Given entries Block Start

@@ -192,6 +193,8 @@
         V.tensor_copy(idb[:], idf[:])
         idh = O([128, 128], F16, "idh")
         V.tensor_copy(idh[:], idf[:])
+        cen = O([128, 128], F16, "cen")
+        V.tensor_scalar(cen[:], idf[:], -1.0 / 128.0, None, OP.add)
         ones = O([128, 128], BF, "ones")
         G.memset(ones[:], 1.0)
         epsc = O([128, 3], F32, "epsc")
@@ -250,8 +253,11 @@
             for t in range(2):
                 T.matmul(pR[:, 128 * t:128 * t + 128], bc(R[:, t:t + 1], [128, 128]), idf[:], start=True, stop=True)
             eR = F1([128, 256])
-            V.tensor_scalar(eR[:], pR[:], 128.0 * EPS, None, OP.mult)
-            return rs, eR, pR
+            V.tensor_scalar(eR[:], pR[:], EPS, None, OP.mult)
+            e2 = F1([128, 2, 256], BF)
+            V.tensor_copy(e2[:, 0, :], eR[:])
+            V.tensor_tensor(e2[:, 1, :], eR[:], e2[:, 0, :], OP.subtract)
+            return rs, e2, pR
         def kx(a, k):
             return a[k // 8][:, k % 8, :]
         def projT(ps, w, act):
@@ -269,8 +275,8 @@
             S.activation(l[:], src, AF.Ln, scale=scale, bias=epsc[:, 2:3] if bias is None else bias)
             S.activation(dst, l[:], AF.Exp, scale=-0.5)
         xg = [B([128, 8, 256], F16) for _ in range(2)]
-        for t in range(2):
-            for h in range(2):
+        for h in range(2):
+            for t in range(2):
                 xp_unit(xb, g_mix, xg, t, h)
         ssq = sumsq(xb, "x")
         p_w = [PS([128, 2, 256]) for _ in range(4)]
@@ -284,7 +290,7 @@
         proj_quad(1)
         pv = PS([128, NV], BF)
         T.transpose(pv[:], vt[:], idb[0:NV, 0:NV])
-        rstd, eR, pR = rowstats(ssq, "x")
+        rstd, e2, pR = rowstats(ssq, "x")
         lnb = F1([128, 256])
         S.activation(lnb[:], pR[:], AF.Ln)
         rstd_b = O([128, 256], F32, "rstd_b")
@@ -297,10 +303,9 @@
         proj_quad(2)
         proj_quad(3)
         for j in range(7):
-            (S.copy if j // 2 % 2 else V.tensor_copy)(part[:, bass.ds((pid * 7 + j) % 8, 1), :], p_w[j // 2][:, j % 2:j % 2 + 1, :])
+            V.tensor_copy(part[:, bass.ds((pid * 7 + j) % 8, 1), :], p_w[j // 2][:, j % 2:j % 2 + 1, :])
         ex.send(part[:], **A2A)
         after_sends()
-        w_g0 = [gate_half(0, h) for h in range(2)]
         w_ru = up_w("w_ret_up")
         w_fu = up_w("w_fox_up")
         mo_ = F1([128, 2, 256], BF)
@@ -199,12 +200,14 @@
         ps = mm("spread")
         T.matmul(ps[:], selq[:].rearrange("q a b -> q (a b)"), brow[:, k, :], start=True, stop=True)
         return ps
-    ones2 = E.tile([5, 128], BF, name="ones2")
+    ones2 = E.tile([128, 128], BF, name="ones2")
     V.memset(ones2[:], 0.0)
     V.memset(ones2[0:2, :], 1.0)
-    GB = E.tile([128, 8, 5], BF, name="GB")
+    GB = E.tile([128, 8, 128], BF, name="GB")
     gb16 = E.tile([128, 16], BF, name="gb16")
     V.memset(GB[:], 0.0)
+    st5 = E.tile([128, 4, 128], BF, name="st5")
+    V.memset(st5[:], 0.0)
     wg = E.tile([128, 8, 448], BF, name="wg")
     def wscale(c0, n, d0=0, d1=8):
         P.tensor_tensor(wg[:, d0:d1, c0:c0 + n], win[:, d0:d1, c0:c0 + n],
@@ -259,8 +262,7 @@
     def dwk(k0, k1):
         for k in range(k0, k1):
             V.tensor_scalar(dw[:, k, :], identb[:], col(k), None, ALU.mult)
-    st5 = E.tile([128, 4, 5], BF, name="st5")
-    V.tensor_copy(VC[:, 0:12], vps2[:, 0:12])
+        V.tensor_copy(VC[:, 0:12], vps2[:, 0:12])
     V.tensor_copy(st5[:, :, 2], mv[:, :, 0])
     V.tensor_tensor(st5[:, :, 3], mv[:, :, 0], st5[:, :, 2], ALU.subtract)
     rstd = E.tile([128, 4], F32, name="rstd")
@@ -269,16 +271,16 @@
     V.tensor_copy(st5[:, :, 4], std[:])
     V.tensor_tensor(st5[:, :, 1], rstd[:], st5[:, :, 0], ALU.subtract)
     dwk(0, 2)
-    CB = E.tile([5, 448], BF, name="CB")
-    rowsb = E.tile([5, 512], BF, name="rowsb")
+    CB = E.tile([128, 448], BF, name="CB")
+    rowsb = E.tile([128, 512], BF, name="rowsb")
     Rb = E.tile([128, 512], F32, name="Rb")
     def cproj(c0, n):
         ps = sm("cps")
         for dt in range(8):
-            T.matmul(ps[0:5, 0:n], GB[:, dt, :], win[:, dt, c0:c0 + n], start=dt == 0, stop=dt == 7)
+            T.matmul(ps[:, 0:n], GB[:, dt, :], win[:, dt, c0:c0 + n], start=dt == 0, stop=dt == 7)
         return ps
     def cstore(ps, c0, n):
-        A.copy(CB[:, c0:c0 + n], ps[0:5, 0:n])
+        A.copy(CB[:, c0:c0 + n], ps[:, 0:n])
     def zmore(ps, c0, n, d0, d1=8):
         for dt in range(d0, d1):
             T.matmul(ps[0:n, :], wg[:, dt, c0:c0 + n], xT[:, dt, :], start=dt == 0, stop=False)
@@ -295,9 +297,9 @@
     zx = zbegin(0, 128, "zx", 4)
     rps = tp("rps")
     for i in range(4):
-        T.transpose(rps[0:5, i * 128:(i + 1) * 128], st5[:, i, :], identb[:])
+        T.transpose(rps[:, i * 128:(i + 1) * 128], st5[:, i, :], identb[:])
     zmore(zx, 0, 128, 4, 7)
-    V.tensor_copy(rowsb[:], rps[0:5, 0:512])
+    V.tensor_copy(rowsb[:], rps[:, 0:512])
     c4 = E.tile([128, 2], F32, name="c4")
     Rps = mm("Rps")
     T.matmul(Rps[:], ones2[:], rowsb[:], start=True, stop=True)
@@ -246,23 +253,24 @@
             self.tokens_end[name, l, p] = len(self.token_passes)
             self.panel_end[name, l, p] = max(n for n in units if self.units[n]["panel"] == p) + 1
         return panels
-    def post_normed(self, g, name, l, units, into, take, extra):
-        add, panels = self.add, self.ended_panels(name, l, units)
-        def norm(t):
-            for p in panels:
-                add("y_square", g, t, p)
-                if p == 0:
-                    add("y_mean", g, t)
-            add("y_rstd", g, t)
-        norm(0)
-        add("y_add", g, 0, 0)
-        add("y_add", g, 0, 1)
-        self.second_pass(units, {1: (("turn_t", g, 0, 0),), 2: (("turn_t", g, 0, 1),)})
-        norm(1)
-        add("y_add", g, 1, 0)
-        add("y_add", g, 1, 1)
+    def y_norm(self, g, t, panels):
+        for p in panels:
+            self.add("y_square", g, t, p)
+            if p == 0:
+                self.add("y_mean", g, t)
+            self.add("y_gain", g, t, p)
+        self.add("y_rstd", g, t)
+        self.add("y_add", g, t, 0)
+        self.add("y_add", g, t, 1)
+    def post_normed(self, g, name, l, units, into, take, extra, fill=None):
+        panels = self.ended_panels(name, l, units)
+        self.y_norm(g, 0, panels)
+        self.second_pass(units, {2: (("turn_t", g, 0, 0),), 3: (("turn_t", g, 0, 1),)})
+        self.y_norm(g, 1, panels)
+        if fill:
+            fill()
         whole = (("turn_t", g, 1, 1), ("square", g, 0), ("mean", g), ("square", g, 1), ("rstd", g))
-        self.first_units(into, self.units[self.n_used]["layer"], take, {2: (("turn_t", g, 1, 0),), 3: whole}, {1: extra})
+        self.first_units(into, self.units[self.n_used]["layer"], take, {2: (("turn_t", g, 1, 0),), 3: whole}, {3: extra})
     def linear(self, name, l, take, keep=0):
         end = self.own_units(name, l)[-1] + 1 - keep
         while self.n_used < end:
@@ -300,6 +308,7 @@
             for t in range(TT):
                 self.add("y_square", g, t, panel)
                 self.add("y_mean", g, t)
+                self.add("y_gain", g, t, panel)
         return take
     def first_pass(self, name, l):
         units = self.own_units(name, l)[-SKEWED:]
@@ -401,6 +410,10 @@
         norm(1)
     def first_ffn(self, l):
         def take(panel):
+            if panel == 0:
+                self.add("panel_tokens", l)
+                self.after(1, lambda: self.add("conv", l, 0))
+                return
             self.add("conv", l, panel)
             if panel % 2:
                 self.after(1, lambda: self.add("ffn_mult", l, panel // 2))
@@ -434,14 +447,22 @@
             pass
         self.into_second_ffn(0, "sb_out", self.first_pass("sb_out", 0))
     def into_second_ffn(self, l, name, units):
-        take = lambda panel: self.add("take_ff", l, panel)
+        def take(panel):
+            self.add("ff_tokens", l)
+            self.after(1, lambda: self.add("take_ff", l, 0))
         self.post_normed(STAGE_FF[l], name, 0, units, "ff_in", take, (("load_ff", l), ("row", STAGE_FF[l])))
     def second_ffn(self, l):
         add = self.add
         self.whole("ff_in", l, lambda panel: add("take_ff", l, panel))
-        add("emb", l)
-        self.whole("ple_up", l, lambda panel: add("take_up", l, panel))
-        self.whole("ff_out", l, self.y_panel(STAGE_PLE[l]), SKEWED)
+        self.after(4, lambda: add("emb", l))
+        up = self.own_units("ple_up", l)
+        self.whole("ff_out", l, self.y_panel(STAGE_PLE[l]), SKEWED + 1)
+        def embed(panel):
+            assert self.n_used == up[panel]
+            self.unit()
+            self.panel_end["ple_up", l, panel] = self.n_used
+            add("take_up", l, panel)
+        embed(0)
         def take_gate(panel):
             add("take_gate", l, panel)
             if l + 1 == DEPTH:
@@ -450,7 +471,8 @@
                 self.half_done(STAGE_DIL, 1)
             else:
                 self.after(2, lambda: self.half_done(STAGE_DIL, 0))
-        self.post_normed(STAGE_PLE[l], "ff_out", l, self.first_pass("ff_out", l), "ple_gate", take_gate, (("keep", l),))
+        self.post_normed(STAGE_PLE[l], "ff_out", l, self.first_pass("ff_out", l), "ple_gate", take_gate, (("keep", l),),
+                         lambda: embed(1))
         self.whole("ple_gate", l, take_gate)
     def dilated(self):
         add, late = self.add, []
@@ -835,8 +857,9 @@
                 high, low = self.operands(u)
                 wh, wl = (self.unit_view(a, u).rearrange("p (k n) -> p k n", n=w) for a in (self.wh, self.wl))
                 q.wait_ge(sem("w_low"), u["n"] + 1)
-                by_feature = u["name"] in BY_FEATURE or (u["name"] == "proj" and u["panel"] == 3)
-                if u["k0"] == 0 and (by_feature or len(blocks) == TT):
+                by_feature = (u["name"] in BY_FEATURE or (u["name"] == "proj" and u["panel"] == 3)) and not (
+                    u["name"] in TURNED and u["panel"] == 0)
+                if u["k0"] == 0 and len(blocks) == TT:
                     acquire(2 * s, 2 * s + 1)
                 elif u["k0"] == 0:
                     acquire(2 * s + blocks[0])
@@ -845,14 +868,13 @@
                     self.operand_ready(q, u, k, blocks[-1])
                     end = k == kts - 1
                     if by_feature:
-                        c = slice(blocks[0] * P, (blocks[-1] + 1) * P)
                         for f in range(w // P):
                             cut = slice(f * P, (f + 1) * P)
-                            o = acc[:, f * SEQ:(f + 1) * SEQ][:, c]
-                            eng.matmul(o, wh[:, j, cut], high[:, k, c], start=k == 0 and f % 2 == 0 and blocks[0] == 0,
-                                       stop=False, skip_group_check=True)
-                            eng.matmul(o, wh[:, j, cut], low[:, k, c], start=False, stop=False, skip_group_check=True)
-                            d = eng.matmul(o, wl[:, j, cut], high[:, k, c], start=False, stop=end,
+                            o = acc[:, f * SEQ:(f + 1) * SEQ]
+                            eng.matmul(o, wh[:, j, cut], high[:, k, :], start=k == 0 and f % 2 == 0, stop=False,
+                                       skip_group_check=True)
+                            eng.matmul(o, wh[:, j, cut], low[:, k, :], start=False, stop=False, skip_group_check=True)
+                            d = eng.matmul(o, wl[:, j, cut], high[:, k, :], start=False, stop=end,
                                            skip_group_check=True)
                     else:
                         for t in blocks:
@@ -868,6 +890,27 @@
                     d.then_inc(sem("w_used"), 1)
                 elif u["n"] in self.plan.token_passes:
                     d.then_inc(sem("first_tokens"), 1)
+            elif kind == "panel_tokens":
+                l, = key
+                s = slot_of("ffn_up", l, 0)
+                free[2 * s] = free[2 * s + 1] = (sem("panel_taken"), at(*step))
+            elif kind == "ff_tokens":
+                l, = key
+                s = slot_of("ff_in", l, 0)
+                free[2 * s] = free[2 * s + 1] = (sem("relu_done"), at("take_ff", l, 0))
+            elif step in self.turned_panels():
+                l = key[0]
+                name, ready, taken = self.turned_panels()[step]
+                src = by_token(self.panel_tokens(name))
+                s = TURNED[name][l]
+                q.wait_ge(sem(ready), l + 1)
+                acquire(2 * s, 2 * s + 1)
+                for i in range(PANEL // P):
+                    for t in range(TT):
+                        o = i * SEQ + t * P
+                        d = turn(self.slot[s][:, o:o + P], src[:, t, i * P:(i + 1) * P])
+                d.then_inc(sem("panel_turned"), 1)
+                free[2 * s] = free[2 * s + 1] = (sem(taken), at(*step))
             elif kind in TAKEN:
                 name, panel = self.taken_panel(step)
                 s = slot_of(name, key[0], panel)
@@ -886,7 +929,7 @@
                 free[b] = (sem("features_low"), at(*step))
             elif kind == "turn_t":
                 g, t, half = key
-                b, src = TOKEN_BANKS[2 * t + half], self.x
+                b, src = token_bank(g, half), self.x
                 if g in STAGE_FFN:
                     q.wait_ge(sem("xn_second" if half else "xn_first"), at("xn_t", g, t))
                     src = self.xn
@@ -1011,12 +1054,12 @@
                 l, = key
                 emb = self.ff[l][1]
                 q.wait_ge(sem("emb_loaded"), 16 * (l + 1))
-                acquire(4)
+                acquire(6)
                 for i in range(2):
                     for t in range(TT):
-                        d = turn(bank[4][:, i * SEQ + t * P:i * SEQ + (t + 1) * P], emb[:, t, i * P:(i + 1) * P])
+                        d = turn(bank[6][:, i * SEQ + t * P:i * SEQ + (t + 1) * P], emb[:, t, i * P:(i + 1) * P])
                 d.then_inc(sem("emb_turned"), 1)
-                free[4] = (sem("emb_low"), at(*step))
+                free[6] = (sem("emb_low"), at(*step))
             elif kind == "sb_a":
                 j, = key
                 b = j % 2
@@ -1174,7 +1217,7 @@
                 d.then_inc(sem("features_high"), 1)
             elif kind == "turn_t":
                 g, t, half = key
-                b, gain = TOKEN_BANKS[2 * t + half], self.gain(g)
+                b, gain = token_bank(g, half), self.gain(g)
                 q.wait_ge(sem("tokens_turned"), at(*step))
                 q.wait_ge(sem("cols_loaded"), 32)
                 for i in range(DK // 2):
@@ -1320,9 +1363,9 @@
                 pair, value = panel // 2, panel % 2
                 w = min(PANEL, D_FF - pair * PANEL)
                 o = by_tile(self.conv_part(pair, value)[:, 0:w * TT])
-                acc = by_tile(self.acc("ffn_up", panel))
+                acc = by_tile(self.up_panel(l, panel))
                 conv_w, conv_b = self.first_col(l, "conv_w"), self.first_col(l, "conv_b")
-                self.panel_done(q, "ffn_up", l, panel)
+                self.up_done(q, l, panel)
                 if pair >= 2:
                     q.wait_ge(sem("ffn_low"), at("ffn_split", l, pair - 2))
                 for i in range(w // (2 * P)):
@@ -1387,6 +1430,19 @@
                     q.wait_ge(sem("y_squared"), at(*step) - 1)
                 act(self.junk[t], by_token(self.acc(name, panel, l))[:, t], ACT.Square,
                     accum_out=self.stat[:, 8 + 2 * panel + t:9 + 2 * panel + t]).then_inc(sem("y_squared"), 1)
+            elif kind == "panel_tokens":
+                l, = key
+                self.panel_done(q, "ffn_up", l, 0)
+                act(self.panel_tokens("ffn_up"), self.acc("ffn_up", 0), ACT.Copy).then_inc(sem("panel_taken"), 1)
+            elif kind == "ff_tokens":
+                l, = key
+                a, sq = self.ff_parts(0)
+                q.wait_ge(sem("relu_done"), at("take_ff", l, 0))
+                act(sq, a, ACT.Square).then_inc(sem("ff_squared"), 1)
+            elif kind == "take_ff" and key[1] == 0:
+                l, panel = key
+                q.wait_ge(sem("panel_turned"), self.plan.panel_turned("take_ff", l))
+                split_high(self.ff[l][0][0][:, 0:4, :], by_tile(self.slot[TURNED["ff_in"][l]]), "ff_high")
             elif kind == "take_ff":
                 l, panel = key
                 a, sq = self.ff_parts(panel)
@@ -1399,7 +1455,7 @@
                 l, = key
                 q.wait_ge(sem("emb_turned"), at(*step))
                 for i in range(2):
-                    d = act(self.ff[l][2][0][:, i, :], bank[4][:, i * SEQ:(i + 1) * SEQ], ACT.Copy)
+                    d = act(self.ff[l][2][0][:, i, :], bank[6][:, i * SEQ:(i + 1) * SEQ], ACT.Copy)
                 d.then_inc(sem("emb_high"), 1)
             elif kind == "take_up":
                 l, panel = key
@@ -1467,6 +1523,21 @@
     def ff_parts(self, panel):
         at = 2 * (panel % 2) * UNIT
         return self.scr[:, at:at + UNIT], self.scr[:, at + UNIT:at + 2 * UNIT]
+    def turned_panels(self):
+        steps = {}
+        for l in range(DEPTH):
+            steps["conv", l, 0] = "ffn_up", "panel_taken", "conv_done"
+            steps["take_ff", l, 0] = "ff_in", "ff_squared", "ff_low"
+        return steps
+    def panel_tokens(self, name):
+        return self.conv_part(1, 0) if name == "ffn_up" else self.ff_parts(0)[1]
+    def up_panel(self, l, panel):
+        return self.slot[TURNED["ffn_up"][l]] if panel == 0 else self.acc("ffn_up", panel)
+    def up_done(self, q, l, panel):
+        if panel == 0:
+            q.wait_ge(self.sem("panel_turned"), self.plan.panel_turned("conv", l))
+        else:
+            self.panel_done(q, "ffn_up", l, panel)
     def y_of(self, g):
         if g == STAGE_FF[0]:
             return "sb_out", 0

Given entries Block End

> **Work to complete**: The number of lines in the data that hold "rowsb" is all that should be given.

> **Task solution**: 5